[Information shown Boundary: Start]
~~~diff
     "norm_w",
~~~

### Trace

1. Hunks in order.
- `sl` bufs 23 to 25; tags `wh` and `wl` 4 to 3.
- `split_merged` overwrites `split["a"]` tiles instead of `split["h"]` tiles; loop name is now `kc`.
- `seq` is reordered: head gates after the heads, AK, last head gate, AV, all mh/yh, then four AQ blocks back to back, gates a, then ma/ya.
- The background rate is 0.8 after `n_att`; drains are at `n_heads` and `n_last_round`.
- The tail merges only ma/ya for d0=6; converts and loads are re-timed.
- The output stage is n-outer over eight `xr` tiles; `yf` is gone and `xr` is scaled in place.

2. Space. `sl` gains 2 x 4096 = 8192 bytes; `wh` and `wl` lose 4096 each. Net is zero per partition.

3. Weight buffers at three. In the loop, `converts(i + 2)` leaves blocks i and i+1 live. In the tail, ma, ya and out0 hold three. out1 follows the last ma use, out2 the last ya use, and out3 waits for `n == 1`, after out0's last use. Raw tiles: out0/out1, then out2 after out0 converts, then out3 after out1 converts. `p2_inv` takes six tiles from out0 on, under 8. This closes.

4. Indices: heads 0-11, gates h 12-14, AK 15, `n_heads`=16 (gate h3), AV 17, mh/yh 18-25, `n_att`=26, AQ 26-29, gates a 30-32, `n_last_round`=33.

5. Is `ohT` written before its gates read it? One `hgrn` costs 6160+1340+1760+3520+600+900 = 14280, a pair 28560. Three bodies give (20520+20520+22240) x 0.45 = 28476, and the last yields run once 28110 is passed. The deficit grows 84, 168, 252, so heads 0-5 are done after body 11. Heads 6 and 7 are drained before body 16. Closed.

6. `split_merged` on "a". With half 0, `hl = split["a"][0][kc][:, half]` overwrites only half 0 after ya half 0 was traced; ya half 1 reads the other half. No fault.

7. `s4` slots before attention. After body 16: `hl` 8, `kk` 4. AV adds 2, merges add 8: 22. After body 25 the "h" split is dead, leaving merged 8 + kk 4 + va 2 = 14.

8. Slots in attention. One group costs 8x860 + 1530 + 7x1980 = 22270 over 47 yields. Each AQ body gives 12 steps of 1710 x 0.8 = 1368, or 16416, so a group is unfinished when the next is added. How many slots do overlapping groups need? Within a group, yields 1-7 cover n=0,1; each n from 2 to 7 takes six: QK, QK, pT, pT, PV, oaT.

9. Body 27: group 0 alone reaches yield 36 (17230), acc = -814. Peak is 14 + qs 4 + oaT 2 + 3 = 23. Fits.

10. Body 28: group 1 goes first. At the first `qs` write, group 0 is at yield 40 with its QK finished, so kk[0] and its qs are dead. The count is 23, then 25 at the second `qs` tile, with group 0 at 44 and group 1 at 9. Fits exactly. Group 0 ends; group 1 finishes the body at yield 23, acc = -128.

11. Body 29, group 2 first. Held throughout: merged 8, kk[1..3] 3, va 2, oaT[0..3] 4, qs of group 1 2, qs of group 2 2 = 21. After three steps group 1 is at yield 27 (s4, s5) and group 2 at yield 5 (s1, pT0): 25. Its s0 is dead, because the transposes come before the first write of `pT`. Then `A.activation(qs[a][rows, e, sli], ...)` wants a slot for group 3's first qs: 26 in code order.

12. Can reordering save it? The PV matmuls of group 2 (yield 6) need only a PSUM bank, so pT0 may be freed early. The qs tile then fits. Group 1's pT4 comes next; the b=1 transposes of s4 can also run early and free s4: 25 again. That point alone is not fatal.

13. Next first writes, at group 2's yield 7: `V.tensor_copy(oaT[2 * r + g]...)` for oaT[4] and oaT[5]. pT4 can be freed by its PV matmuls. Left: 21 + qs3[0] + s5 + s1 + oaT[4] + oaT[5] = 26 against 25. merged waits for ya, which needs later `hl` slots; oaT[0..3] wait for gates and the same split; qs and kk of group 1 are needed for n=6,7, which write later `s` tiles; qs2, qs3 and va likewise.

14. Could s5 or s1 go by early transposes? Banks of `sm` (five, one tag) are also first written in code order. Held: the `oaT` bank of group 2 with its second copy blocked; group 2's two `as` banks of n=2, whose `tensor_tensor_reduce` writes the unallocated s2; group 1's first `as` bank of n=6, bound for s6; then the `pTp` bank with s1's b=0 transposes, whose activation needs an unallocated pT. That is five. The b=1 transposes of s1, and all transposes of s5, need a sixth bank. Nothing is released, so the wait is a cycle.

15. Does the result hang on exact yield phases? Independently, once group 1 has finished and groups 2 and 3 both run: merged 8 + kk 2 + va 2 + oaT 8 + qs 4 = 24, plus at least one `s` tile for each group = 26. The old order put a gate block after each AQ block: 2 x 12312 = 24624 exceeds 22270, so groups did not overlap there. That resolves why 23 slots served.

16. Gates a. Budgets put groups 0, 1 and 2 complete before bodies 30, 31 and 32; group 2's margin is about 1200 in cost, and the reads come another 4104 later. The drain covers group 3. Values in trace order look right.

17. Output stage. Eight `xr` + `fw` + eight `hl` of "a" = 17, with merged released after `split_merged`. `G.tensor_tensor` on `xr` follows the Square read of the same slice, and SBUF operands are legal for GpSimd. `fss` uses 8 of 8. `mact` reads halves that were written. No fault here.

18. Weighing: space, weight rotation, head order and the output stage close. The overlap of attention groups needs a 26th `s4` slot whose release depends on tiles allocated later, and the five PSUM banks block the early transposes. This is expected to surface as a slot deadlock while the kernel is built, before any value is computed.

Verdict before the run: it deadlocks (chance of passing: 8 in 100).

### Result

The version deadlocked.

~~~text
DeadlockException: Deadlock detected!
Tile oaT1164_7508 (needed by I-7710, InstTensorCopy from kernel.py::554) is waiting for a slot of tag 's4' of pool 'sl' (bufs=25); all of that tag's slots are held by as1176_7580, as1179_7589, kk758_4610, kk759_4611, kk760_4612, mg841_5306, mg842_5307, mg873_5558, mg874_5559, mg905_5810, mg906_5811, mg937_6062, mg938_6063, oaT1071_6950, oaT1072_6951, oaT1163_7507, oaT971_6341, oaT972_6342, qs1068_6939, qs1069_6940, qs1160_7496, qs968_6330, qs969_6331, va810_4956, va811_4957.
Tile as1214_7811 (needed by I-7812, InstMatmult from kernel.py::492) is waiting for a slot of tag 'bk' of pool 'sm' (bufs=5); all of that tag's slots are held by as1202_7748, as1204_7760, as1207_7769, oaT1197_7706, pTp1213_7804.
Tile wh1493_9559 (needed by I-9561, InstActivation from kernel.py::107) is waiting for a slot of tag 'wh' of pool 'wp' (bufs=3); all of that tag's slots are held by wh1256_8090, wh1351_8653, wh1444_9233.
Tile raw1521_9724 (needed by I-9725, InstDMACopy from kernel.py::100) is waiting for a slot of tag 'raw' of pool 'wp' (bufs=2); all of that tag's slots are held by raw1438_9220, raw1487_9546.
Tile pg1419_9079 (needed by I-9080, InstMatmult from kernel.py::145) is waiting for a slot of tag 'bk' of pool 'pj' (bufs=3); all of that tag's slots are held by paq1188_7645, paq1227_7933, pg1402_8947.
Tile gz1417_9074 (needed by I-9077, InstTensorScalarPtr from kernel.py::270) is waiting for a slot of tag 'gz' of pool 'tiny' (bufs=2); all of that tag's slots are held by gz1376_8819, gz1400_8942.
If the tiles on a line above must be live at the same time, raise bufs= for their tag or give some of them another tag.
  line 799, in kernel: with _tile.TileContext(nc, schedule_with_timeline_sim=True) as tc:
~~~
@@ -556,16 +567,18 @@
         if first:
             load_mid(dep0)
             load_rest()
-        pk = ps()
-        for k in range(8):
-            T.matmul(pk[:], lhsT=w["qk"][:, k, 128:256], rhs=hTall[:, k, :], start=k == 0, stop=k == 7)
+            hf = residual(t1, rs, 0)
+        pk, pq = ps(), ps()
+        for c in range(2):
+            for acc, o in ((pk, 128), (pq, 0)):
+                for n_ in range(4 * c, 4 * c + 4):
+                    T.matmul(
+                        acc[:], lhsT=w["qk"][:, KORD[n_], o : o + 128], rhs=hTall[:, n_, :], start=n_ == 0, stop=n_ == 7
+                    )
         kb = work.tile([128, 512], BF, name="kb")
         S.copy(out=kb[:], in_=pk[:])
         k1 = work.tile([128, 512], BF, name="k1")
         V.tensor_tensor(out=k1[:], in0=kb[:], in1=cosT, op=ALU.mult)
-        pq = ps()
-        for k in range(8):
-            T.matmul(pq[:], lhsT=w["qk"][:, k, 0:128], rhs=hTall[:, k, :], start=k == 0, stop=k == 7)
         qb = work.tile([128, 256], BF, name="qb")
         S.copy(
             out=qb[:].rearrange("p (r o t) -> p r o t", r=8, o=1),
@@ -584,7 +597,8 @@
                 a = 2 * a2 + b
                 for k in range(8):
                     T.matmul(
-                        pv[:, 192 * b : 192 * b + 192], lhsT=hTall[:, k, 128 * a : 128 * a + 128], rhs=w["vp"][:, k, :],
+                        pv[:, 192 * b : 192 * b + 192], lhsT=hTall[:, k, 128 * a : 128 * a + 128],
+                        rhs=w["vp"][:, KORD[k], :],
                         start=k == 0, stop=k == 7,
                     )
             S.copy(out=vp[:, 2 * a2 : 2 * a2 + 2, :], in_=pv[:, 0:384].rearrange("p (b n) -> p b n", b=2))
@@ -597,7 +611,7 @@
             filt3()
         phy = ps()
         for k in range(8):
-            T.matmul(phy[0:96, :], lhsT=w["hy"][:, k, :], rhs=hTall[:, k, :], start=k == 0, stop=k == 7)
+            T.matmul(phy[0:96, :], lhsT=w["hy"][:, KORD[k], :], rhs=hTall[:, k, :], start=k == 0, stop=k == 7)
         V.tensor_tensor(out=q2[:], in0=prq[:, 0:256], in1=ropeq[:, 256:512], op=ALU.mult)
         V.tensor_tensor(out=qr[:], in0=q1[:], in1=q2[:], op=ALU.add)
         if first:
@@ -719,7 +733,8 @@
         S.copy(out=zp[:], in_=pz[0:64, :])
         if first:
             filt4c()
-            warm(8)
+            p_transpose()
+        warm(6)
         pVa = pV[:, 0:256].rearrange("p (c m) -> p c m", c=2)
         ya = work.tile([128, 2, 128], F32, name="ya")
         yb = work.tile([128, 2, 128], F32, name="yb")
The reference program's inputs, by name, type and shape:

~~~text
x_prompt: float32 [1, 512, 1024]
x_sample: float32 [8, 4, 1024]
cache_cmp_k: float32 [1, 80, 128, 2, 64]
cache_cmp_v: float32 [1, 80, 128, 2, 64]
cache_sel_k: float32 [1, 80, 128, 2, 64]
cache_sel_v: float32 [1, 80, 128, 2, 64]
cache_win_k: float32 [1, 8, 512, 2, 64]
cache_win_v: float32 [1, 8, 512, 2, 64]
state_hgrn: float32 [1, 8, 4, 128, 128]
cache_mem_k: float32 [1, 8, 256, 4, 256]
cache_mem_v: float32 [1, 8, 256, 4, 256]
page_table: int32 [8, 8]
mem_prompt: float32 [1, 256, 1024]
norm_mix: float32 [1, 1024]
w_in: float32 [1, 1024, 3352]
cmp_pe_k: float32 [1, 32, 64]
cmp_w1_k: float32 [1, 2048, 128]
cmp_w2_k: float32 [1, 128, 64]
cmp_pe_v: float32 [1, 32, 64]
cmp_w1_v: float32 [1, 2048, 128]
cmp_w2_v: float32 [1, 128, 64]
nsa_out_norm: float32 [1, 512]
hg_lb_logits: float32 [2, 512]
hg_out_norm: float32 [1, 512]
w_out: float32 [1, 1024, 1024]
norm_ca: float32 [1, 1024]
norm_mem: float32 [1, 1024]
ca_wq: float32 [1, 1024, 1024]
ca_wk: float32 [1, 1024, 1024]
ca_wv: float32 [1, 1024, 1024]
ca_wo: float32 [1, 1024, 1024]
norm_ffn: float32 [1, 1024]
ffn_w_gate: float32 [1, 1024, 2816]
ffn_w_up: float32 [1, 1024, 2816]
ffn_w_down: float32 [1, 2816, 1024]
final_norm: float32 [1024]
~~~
[Information shown Boundary: End]
▶ **Directions**
Your output should be an exact copy of the lines from the top of the listing above to the line with "3. Weight buffers", both ends included.

▶ **Output of the exercise**
~~~diff
     "norm_w",
~~~

### Trace

1. Hunks in order.
- `sl` bufs 23 to 25; tags `wh` and `wl` 4 to 3.
- `split_merged` overwrites `split["a"]` tiles instead of `split["h"]` tiles; loop name is now `kc`.
- `seq` is reordered: head gates after the heads, AK, last head gate, AV, all mh/yh, then four AQ blocks back to back, gates a, then ma/ya.
- The background rate is 0.8 after `n_att`; drains are at `n_heads` and `n_last_round`.
- The tail merges only ma/ya for d0=6; converts and loads are re-timed.
- The output stage is n-outer over eight `xr` tiles; `yf` is gone and `xr` is scaled in place.

2. Space. `sl` gains 2 x 4096 = 8192 bytes; `wh` and `wl` lose 4096 each. Net is zero per partition.

3. Weight buffers at three. In the loop, `converts(i + 2)` leaves blocks i and i+1 live. In the tail, ma, ya and out0 hold three. out1 follows the last ma use, out2 the last ya use, and out3 waits for `n == 1`, after out0's last use. Raw tiles: out0/out1, then out2 after out0 converts, then out3 after out1 converts. `p2_inv` takes six tiles from out0 on, under 8. This closes.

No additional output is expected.